• _WHAT IS EXPECTED_
Locate each line with the string "else" in the listing below and copy it.

• _ENTRIES SHOWN_
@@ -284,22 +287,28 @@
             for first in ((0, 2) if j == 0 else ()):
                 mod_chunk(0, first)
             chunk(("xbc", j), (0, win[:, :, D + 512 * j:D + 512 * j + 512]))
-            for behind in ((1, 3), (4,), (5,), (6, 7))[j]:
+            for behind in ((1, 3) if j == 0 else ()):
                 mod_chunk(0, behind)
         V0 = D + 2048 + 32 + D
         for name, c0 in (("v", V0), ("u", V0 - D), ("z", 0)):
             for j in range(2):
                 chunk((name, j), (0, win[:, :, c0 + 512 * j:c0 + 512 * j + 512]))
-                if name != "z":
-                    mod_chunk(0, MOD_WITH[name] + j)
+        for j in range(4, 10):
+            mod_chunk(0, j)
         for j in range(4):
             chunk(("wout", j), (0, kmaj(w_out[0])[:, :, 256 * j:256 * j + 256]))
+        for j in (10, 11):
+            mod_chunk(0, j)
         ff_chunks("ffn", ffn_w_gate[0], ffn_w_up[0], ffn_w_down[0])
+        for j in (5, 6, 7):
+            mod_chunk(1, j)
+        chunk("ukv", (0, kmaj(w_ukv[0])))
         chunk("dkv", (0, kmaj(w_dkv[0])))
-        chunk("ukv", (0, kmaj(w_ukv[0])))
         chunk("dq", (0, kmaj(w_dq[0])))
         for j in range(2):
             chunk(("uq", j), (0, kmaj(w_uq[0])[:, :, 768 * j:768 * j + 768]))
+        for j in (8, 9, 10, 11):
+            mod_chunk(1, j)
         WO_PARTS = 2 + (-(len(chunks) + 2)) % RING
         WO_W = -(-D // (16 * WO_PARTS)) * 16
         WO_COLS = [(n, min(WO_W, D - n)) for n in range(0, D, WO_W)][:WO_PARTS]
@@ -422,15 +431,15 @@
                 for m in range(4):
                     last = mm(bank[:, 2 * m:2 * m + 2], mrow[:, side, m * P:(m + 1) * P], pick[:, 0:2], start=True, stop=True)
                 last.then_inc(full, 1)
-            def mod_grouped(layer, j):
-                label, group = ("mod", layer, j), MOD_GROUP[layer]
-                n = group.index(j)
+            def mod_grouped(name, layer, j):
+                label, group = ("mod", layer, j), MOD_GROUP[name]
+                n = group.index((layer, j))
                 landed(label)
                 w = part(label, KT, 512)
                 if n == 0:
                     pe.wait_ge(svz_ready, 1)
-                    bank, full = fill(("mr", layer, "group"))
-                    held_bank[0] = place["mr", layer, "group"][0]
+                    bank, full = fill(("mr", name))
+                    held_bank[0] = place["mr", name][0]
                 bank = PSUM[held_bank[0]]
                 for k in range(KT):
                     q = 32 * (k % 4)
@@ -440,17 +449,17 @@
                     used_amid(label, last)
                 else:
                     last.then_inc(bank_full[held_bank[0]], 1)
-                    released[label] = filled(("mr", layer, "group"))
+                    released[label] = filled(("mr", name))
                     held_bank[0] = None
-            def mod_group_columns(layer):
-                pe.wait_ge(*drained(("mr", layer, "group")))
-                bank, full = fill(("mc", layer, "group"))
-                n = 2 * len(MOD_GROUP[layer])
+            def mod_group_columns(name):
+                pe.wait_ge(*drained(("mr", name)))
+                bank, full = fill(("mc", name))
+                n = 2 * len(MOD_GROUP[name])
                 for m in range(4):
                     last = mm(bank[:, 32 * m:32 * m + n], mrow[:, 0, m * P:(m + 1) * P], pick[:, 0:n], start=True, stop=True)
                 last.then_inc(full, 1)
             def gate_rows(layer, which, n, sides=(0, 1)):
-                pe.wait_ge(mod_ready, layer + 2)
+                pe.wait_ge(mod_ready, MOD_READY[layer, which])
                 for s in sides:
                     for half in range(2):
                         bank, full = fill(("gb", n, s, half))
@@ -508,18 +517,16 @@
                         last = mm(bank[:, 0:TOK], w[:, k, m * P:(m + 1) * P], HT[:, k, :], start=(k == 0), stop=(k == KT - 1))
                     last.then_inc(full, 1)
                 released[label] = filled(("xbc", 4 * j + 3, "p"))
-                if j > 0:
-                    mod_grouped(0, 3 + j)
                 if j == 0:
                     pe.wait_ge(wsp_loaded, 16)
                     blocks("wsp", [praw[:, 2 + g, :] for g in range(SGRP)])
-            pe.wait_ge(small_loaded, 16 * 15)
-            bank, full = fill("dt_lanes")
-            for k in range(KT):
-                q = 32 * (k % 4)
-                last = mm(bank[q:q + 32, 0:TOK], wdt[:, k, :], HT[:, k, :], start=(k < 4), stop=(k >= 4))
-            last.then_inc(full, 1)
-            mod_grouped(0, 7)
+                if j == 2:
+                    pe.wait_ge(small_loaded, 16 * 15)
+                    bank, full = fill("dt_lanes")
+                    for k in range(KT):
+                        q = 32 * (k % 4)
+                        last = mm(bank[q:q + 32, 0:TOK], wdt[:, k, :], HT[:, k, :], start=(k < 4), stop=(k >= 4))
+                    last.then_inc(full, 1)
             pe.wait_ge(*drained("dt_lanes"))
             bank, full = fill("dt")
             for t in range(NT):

• _RESULT_
             for first in ((0, 2) if j == 0 else ()):
+            for behind in ((1, 3) if j == 0 else ()):
                 else:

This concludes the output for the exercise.